__Work instructions__
Look through the data below for the line with "concourse.bass_interp.WorkerRaceCondition: Worker process", and transcribe it exactly together with each line after it up to and including the line with "Worker 1 raised". Give nothing else.

[Stored records]
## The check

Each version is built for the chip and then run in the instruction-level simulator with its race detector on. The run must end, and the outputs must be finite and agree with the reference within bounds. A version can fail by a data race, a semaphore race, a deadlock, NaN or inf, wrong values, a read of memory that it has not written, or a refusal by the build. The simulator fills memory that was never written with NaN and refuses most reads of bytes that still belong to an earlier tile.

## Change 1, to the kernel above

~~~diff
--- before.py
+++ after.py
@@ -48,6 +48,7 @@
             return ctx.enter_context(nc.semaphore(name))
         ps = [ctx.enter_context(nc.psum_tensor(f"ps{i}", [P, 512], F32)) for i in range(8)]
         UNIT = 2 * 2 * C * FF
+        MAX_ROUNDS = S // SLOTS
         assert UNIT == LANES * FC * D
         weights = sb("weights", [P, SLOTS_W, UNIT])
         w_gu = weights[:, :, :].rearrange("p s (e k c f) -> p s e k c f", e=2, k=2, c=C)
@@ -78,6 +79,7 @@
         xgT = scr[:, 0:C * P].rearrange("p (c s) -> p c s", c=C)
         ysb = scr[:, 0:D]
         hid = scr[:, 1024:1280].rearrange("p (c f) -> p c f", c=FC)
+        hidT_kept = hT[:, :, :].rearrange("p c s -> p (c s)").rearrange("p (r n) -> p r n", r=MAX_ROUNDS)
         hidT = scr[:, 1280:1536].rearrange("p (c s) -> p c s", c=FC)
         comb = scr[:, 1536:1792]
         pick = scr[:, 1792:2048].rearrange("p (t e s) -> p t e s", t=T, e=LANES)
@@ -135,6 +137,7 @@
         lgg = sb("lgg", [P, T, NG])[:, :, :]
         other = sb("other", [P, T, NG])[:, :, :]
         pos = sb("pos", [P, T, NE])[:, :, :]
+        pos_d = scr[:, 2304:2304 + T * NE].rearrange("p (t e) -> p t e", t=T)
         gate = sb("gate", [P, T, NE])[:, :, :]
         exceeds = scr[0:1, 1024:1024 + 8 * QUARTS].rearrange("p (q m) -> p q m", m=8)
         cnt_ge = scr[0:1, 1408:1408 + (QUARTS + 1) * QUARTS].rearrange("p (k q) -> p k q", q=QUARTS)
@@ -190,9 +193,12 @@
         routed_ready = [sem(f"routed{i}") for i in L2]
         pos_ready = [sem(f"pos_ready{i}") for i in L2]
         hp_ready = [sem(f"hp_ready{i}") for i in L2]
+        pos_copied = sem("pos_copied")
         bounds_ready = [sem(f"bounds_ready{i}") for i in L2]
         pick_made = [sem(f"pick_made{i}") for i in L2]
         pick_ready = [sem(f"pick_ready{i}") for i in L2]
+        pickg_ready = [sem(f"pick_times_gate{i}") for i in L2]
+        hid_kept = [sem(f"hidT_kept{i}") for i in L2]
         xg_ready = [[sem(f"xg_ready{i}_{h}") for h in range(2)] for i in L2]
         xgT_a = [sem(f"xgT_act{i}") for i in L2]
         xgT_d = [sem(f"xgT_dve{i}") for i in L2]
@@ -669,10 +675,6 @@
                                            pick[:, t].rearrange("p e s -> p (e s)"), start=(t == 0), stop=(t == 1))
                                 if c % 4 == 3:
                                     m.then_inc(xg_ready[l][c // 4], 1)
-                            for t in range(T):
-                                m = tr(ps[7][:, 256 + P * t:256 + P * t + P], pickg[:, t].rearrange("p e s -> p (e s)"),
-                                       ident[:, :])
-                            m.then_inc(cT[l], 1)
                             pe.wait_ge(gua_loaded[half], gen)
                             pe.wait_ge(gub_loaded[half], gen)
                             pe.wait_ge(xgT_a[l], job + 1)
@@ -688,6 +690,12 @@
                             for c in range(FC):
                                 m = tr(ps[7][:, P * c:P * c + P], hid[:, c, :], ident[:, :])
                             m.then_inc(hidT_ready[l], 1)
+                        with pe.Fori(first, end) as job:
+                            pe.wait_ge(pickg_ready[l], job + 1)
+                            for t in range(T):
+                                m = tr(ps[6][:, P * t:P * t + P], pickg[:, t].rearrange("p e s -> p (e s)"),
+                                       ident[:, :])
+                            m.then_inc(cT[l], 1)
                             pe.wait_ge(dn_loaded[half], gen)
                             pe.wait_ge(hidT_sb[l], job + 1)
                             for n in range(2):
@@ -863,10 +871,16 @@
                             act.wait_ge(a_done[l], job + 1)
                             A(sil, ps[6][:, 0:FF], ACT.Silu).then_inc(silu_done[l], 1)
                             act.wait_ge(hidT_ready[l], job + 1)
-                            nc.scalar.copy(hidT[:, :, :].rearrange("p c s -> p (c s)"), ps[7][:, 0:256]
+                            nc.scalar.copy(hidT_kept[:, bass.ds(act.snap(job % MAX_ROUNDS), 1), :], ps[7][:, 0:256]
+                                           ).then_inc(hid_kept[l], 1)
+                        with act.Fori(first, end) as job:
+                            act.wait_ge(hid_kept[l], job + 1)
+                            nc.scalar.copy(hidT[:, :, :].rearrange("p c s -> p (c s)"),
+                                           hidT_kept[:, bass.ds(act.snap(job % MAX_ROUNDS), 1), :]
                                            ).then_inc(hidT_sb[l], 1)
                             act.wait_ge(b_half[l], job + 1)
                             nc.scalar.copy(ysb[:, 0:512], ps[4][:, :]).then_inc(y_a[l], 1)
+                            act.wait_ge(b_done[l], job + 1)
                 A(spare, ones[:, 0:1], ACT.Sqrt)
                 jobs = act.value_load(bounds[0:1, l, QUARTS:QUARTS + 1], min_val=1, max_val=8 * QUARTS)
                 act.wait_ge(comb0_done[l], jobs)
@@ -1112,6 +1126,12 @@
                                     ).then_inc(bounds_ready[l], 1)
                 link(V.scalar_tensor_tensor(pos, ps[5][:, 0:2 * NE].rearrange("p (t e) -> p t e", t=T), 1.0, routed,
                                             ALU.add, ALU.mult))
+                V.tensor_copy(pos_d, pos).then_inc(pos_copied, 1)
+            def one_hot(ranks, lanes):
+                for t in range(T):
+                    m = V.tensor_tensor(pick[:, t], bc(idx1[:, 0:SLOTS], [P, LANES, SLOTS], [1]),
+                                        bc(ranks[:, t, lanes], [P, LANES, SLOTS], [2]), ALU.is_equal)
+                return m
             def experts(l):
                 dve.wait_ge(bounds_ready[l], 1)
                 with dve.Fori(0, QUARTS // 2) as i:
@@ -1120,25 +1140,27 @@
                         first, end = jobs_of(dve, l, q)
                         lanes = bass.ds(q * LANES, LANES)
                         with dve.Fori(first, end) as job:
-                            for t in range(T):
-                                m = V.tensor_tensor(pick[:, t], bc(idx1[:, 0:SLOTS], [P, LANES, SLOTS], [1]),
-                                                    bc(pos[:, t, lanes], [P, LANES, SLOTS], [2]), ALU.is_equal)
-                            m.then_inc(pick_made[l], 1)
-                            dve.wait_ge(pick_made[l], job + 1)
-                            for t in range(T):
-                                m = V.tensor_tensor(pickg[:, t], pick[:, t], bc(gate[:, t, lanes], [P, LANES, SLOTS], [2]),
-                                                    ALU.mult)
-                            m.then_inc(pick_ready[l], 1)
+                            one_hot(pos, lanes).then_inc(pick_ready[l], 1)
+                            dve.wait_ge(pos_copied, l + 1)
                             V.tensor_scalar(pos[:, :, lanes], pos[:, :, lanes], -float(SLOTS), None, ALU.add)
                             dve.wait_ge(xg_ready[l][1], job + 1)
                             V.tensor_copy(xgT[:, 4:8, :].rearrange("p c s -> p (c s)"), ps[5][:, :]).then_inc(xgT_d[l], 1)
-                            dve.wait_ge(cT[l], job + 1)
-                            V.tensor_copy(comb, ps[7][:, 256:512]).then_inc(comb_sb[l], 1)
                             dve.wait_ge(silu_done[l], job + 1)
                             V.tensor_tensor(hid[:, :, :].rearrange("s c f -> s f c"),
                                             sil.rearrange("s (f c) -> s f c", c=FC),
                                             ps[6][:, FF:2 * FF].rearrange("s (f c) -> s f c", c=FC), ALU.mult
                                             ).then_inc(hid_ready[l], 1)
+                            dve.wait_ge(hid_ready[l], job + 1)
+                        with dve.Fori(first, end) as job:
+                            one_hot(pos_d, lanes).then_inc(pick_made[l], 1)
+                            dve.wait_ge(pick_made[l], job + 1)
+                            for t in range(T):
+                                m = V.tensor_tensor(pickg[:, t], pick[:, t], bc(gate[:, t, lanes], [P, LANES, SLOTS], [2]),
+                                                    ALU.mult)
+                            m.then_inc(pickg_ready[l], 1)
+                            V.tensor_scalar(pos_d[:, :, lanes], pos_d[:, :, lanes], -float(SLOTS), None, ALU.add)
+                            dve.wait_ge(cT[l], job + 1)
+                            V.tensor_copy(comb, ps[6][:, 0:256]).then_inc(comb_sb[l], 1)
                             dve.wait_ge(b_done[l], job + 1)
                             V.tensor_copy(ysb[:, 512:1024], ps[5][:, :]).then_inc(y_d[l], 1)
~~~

...

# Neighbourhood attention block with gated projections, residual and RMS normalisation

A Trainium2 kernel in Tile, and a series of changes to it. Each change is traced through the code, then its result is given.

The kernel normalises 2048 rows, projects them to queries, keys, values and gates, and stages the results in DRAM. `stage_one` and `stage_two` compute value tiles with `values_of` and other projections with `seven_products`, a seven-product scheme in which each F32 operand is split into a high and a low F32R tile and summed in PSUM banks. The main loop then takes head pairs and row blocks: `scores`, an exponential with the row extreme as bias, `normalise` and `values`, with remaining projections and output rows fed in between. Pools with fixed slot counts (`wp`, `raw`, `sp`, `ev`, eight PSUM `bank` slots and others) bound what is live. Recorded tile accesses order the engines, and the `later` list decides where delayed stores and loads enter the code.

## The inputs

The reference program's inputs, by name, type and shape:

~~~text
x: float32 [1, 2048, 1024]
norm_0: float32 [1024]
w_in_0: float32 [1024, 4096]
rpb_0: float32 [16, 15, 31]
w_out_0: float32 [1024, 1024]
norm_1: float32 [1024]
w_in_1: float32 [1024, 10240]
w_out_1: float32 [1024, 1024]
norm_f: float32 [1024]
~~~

---

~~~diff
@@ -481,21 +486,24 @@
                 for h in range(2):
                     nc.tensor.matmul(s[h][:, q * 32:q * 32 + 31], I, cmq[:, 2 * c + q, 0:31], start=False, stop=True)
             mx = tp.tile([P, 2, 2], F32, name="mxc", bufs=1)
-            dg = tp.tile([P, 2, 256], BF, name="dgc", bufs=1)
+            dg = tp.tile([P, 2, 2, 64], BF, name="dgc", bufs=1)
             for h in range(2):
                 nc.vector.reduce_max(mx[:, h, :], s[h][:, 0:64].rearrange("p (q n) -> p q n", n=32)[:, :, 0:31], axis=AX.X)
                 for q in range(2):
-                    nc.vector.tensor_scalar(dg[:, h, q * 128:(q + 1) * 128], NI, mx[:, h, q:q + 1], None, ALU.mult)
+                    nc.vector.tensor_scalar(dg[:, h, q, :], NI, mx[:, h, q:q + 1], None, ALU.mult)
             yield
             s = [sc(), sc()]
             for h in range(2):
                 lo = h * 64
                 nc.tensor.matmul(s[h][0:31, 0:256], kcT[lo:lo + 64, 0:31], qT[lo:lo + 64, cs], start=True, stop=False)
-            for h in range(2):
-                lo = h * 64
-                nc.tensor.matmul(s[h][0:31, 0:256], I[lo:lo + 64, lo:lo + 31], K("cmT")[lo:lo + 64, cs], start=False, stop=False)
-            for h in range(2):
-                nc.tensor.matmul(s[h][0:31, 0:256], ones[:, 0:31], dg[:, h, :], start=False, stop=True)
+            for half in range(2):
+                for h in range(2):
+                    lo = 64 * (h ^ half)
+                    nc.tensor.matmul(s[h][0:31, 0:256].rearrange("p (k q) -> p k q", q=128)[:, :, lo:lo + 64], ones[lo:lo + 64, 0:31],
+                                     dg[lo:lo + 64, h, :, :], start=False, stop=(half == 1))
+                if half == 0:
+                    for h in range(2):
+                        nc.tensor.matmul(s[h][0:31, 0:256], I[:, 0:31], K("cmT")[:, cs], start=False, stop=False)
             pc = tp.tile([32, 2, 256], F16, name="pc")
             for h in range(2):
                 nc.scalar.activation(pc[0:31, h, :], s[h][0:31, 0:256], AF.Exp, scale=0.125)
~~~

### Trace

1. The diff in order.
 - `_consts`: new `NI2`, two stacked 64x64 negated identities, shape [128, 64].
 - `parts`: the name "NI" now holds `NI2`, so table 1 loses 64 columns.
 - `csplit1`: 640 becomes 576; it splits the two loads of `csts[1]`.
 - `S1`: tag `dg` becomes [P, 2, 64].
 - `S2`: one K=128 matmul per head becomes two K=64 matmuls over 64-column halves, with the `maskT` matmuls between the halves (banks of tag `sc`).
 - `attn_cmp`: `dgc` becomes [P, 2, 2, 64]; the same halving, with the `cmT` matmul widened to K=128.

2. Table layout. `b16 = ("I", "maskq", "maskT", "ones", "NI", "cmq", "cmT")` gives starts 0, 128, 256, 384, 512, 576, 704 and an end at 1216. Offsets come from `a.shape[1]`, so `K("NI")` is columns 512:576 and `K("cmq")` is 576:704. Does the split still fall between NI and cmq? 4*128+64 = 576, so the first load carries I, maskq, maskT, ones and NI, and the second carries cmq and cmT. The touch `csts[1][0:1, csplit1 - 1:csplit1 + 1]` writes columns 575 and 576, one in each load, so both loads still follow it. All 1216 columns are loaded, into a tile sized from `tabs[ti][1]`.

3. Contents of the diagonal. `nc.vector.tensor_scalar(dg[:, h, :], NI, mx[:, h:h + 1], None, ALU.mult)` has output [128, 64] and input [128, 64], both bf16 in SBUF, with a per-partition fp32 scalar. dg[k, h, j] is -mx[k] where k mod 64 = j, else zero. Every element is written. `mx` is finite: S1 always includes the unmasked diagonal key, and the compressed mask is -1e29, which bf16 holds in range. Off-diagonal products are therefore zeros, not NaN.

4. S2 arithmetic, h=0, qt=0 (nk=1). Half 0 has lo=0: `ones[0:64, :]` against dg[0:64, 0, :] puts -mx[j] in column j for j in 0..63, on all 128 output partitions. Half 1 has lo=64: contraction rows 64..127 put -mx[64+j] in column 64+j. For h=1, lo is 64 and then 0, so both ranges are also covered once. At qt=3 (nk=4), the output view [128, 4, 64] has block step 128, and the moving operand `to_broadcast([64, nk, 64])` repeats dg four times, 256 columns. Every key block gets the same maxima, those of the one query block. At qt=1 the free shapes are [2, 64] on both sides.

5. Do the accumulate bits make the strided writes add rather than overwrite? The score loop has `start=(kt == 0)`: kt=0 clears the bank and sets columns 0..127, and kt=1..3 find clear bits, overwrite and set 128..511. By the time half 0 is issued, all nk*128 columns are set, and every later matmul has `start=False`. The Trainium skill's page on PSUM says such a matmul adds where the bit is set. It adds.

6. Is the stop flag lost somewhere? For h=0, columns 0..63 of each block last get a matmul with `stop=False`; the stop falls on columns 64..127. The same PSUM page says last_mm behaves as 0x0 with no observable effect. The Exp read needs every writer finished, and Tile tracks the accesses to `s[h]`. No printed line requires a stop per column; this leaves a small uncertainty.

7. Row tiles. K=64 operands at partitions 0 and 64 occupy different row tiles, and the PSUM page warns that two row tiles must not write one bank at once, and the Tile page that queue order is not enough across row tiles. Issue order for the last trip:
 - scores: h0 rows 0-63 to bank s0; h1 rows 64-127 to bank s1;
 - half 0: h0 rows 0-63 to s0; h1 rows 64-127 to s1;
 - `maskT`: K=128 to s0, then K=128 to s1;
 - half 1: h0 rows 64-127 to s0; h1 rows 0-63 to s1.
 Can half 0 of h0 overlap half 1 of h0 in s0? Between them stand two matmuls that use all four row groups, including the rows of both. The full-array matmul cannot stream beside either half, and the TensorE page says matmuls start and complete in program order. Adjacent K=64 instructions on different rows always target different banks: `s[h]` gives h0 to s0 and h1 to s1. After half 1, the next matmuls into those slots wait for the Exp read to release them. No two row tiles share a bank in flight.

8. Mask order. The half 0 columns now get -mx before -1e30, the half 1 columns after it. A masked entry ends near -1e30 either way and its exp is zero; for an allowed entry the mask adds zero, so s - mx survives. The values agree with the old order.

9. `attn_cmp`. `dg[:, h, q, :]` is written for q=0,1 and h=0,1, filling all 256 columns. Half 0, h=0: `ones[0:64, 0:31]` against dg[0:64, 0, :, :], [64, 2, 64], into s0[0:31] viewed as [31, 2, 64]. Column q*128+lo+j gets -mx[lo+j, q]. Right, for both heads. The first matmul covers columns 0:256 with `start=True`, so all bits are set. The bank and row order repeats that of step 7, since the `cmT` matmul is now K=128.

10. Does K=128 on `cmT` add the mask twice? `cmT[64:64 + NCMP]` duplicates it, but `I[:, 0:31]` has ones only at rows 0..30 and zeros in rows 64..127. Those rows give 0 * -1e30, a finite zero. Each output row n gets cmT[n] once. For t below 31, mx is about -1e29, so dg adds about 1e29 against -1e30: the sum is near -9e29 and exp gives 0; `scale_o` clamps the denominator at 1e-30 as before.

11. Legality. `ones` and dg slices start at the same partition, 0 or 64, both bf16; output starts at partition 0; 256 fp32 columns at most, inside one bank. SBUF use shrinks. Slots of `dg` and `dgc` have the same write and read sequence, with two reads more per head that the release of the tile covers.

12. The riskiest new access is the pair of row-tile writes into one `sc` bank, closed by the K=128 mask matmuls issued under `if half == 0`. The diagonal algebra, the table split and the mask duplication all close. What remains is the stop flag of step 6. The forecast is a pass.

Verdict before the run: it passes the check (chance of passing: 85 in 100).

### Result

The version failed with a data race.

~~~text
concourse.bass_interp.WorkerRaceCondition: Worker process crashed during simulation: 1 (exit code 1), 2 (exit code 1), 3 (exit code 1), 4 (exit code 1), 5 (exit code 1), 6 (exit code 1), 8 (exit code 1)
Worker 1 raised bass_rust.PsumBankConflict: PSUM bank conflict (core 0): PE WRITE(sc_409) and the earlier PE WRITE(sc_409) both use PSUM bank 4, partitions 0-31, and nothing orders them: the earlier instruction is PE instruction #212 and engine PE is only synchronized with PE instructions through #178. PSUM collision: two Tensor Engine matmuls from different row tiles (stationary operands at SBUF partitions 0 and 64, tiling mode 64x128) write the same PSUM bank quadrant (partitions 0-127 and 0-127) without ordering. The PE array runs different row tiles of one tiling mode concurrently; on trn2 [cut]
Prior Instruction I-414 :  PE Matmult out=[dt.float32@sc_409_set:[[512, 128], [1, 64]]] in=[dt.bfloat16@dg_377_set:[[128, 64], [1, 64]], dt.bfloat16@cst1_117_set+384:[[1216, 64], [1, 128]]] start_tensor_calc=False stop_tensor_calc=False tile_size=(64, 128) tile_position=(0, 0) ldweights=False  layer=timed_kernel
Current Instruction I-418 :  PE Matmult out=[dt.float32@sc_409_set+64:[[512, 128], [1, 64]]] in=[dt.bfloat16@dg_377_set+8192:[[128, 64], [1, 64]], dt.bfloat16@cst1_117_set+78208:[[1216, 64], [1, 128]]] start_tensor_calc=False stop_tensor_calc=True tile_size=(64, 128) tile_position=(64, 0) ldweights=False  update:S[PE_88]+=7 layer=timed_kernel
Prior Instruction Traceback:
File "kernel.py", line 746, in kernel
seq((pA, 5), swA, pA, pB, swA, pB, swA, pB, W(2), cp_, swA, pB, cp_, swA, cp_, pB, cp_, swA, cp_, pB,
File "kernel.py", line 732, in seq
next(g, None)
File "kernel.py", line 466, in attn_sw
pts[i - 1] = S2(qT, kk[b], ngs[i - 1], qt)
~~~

__Reply__
concourse.bass_interp.WorkerRaceCondition: Worker process crashed during simulation: 1 (exit code 1), 2 (exit code 1), 3 (exit code 1), 4 (exit code 1), 5 (exit code 1), 6 (exit code 1), 8 (exit code 1)
Worker 1 raised bass_rust.PsumBankConflict: PSUM bank conflict (core 0): PE WRITE(sc_409) and the earlier PE WRITE(sc_409) both use PSUM bank 4, partitions 0-31, and nothing orders them: the earlier instruction is PE instruction #212 and engine PE is only synchronized with PE instructions through #178. PSUM collision: two Tensor Engine matmuls from different row tiles (stationary operands at SBUF partitions 0 and 64, tiling mode 64x128) write the same PSUM bank quadrant (partitions 0-127 and 0-127) without ordering. The PE array runs different row tiles of one tiling mode concurrently; on trn2 [cut]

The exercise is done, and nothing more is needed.